(Work instructions): Copy each line of the records that includes "lambda".

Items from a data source
_____

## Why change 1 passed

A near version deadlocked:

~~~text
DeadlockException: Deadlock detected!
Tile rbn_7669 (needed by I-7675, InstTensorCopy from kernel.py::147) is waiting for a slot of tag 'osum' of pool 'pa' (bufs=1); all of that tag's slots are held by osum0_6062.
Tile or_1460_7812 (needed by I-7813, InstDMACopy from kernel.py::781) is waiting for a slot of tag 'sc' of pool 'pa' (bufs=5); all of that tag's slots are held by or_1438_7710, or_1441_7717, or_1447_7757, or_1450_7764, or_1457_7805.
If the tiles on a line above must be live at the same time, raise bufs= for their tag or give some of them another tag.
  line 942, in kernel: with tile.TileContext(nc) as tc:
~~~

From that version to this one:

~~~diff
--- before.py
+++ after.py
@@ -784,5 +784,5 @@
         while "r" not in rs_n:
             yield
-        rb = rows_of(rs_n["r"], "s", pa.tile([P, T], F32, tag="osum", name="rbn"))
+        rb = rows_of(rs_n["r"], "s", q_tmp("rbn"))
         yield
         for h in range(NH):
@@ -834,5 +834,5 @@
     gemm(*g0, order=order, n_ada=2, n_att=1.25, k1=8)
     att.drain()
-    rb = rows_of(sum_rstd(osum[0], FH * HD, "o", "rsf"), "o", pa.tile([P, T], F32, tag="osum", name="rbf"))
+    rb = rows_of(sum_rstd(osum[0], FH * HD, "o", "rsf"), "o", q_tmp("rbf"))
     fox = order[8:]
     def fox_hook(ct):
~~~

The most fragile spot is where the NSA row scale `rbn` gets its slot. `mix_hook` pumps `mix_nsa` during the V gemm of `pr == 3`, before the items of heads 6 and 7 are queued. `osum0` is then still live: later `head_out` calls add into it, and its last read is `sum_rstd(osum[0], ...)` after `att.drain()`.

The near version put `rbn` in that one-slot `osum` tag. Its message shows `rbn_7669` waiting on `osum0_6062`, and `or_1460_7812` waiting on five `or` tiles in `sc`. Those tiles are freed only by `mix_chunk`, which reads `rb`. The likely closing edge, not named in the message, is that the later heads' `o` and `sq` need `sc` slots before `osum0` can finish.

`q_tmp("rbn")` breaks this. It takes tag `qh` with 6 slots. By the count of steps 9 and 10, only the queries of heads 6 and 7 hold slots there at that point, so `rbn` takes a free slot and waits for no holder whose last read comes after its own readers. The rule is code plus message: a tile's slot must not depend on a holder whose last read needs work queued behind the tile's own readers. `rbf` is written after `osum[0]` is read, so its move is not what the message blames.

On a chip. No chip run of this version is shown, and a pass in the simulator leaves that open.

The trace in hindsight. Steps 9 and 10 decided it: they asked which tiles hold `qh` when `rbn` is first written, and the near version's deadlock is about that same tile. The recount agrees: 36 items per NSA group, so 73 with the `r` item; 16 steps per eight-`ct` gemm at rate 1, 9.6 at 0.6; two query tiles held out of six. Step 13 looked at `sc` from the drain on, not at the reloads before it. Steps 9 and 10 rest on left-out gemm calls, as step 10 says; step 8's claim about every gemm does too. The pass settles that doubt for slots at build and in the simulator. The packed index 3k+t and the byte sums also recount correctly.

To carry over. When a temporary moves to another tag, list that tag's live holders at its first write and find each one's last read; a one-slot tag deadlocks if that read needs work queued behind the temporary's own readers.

_____

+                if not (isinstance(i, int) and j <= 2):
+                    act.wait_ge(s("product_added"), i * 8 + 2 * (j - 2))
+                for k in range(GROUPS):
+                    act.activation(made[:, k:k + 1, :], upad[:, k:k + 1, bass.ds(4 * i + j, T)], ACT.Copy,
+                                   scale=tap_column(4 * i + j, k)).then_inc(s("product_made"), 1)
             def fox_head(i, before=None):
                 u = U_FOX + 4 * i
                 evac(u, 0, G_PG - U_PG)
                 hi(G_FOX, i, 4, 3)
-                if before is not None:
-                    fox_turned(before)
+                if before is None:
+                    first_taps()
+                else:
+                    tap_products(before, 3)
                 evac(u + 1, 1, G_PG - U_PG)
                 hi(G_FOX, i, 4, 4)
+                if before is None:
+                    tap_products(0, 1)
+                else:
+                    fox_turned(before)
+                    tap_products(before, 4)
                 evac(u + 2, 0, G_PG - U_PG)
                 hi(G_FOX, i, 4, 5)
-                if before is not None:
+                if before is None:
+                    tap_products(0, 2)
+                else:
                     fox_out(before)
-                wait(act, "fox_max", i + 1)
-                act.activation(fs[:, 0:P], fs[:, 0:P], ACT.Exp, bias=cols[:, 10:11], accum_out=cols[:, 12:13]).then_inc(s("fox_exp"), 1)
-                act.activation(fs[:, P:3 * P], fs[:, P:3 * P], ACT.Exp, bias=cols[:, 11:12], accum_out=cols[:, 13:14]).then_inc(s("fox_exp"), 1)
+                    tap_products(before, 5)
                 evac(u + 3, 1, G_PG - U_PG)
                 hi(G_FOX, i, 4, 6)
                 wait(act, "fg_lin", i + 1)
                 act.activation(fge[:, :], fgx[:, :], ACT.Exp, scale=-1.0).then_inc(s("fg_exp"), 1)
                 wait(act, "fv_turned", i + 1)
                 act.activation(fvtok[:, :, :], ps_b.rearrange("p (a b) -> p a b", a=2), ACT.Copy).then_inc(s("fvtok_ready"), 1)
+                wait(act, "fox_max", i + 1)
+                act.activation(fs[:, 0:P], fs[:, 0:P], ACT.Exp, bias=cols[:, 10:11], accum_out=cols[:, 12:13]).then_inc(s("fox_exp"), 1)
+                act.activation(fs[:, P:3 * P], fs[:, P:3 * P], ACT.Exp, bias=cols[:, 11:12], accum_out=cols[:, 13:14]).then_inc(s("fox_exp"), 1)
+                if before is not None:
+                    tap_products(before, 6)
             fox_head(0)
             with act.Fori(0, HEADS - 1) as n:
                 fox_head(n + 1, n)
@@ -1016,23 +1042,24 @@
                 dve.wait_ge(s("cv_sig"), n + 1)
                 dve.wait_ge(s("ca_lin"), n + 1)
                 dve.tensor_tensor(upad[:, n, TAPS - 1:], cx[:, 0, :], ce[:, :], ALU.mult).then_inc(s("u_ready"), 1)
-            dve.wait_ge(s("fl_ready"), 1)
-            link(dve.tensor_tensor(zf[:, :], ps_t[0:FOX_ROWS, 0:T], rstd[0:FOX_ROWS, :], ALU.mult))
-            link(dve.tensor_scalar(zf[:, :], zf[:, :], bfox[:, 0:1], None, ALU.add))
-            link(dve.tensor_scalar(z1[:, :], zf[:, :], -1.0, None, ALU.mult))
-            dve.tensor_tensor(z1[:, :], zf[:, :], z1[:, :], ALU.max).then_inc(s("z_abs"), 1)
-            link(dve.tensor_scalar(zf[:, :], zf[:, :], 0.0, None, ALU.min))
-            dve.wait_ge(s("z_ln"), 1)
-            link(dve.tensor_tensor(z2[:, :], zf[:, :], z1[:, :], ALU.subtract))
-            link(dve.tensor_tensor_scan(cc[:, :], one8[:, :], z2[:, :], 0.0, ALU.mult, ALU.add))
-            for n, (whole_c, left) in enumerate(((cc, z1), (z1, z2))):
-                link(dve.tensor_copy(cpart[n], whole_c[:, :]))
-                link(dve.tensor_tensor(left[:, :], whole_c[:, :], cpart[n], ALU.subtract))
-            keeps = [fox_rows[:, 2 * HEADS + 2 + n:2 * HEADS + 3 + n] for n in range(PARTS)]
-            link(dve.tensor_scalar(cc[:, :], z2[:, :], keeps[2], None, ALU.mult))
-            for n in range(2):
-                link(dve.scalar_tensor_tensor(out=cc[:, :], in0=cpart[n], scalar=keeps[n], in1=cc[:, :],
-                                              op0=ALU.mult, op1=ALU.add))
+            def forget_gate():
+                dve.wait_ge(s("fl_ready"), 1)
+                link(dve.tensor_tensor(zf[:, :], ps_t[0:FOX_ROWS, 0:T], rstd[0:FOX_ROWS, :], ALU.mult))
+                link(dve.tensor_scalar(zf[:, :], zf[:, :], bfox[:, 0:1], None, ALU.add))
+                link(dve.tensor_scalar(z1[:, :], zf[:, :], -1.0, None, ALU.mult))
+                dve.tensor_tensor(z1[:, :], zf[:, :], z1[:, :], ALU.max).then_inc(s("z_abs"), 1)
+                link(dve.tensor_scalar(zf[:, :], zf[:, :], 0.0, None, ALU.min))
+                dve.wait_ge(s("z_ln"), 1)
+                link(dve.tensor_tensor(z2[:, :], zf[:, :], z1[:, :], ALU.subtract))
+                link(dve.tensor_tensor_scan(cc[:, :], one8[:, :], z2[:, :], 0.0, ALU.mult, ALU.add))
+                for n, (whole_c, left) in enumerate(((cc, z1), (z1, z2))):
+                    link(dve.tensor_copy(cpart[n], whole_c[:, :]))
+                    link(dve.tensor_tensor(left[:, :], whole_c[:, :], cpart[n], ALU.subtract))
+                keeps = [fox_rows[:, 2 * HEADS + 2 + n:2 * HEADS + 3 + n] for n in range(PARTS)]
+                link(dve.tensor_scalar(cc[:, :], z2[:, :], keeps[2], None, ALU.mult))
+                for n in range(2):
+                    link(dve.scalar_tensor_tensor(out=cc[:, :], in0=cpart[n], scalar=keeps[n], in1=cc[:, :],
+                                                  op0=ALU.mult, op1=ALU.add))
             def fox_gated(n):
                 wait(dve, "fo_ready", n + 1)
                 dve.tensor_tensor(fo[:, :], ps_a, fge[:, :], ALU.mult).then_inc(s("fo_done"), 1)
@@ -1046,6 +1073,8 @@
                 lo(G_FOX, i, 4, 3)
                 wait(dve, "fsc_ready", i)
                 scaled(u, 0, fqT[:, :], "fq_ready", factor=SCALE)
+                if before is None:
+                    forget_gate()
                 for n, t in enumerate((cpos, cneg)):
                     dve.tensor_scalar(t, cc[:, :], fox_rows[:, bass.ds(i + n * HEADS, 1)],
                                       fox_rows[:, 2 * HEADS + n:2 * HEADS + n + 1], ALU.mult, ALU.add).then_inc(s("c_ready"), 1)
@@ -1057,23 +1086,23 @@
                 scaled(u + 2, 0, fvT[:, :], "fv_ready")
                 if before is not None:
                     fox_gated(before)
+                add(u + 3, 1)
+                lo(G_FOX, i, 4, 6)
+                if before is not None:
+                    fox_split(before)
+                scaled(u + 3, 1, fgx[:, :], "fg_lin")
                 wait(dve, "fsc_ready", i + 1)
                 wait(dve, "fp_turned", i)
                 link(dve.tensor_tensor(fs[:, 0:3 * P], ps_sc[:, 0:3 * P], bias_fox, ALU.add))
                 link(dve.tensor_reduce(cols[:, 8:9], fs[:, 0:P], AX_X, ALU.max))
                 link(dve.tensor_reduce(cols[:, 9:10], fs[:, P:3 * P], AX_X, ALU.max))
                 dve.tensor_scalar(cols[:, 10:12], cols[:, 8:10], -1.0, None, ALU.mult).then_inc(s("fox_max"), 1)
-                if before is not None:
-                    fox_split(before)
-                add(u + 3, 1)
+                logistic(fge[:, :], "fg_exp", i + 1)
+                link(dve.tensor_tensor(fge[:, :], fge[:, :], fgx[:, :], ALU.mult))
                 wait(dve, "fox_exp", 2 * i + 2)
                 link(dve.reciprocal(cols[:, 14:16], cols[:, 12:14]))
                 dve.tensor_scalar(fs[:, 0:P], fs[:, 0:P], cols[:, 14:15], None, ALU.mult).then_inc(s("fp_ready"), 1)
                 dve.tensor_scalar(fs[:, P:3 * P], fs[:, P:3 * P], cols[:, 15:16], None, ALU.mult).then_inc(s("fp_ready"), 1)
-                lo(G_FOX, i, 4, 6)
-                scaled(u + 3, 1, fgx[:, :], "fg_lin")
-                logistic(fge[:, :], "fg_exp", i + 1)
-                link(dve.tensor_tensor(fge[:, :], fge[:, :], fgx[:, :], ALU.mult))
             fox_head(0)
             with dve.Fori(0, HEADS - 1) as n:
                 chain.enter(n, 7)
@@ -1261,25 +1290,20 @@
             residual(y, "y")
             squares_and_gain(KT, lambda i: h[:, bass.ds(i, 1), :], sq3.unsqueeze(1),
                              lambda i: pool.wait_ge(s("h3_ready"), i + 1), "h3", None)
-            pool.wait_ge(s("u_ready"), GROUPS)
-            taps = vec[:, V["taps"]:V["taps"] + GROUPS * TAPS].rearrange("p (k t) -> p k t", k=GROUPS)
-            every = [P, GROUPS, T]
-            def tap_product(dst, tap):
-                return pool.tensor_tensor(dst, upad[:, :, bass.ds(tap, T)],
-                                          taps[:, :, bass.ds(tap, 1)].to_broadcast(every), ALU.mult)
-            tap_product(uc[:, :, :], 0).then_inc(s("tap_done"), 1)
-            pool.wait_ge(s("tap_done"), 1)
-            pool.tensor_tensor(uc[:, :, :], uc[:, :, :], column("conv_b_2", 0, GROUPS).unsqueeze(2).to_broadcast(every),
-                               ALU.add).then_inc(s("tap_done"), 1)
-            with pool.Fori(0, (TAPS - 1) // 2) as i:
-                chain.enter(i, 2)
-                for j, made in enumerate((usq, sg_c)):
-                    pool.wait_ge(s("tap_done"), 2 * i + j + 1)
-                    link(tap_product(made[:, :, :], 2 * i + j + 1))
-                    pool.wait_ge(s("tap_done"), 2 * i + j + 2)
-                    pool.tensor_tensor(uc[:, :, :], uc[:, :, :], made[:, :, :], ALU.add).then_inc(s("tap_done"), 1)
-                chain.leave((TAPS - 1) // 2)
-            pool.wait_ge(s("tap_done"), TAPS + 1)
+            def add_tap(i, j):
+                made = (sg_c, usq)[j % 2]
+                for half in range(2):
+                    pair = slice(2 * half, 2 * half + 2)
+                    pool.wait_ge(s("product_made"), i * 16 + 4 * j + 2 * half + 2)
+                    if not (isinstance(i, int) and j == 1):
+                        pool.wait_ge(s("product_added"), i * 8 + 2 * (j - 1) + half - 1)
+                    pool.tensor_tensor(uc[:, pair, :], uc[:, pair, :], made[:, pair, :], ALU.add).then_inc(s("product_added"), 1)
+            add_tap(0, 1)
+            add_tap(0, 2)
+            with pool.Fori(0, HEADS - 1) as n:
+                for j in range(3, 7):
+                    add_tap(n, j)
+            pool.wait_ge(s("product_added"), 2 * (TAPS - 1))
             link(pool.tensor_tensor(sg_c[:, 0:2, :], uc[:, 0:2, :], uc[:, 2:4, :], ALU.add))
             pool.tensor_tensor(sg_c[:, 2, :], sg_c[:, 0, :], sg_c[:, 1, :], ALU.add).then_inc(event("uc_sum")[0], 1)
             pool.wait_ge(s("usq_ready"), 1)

_____

(Exercise solution):
             squares_and_gain(KT, lambda i: h[:, bass.ds(i, 1), :], sq3.unsqueeze(1),
                              lambda i: pool.wait_ge(s("h3_ready"), i + 1), "h3", None)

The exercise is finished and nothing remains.